▶ _PROVIDED DATA_:
Segment Open
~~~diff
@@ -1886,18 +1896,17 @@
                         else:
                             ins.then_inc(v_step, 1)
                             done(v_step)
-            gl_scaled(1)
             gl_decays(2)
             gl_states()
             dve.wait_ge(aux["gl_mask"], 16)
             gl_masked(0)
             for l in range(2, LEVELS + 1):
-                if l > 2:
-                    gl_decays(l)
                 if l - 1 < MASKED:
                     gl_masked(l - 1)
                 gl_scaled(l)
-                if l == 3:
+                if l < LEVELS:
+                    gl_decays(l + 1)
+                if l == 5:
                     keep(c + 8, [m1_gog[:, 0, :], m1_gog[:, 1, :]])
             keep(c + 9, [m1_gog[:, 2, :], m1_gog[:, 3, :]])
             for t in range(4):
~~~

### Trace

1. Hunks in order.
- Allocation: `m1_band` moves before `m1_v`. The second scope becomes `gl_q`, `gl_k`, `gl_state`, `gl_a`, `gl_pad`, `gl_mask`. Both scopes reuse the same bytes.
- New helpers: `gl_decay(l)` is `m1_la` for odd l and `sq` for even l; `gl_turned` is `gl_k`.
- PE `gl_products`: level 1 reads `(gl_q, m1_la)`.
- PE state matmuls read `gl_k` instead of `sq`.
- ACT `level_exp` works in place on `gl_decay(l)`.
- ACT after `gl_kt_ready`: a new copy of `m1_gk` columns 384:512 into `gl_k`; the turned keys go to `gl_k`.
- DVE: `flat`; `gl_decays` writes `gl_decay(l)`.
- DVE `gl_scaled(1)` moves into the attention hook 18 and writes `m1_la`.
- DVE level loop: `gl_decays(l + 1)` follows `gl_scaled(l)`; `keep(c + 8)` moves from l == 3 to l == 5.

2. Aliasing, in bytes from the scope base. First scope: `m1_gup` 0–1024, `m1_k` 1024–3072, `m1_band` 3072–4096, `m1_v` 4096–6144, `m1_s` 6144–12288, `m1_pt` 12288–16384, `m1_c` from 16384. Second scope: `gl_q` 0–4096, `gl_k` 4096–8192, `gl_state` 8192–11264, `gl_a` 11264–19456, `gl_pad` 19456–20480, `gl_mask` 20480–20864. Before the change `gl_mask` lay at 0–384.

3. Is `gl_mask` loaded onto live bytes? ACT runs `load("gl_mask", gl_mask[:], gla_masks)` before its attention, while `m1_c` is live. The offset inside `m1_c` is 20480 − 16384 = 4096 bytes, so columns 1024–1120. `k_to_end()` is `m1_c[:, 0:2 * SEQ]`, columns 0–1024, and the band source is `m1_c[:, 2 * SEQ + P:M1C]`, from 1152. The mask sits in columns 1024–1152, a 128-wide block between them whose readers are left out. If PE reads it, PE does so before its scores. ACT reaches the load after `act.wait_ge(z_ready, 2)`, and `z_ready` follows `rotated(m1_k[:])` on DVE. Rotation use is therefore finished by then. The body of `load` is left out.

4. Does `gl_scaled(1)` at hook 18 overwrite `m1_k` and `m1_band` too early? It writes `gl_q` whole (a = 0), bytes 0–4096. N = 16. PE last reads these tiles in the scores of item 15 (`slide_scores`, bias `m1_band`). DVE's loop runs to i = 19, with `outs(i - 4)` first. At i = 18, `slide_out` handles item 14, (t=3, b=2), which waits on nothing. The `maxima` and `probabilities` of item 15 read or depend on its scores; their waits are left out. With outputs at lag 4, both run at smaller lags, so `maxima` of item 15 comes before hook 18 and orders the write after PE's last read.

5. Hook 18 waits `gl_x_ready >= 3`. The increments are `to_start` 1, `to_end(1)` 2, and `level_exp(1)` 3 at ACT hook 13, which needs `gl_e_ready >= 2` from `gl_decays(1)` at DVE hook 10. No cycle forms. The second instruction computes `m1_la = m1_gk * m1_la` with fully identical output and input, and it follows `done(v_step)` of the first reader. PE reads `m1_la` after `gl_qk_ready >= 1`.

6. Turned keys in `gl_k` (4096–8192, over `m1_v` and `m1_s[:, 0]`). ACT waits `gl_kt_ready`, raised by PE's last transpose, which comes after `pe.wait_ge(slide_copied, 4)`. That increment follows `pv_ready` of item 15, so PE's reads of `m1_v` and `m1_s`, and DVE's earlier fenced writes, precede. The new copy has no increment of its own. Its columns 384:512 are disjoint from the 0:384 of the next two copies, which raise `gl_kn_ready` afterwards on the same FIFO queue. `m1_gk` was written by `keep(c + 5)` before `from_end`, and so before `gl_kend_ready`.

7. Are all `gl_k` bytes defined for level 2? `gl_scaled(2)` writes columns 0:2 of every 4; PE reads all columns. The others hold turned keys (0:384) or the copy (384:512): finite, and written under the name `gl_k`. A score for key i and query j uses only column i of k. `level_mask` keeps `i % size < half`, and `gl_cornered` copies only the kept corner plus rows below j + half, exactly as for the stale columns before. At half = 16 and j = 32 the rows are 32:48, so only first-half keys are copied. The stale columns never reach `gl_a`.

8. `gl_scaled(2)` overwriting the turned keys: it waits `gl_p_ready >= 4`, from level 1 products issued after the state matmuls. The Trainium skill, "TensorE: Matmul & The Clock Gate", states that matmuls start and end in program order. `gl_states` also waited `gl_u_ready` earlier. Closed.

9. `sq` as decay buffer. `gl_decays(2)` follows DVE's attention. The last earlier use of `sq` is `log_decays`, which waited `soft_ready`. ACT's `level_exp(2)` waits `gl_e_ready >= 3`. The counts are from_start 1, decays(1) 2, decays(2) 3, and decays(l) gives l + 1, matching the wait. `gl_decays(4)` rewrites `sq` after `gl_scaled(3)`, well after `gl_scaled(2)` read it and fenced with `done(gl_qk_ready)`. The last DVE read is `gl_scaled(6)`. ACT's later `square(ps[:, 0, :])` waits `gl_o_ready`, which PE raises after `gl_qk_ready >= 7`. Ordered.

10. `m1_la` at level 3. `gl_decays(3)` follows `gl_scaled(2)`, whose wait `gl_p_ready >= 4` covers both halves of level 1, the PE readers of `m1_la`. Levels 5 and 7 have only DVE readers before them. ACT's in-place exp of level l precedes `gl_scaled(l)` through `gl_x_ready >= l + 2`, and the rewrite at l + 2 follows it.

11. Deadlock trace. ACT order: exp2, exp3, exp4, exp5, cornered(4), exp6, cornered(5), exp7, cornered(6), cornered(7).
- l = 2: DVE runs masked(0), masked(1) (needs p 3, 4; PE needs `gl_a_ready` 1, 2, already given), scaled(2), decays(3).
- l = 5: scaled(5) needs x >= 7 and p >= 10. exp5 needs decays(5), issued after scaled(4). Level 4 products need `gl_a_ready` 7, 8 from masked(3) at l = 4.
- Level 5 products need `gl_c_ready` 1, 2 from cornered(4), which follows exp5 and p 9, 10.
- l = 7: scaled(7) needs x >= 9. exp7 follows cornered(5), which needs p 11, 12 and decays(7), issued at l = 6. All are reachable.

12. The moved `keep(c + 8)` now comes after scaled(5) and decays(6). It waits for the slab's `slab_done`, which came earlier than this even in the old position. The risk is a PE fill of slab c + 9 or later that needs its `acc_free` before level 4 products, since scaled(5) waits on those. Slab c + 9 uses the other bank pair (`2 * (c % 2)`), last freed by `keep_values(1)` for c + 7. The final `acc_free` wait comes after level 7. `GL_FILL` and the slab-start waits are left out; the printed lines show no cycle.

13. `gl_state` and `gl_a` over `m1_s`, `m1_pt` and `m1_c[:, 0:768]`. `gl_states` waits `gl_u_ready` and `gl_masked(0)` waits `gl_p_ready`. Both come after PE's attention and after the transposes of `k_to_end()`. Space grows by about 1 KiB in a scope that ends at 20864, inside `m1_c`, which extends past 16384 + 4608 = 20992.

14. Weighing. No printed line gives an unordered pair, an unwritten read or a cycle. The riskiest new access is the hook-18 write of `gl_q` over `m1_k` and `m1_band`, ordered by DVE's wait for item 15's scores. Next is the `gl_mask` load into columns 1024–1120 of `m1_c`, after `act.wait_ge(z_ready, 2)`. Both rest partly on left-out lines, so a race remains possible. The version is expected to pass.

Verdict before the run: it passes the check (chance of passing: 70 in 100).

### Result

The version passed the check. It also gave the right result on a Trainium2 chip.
Segment Closed
▶ _TASK INSTRUCTIONS_: Within the listing above, give again exactly every line from the line with "- Level 5 products" through the line with "4608 = 20992.", both included, and no other line.

▶ _WRITTEN REPLY_:
- Level 5 products need `gl_c_ready` 1, 2 from cornered(4), which follows exp5 and p 9, 10.
- l = 7: scaled(7) needs x >= 9. exp7 follows cornered(5), which needs p 11, 12 and decays(7), issued at l = 6. All are reachable.

12. The moved `keep(c + 8)` now comes after scaled(5) and decays(6). It waits for the slab's `slab_done`, which came earlier than this even in the old position. The risk is a PE fill of slab c + 9 or later that needs its `acc_free` before level 4 products, since scaled(5) waits on those. Slab c + 9 uses the other bank pair (`2 * (c % 2)`), last freed by `keep_values(1)` for c + 7. The final `acc_free` wait comes after level 7. `GL_FILL` and the slab-start waits are left out; the printed lines show no cycle.

13. `gl_state` and `gl_a` over `m1_s`, `m1_pt` and `m1_c[:, 0:768]`. `gl_states` waits `gl_u_ready` and `gl_masked(0)` waits `gl_p_ready`. Both come after PE's attention and after the transposes of `k_to_end()`. Space grows by about 1 KiB in a scope that ends at 20864, inside `m1_c`, which extends past 16384 + 4608 = 20992.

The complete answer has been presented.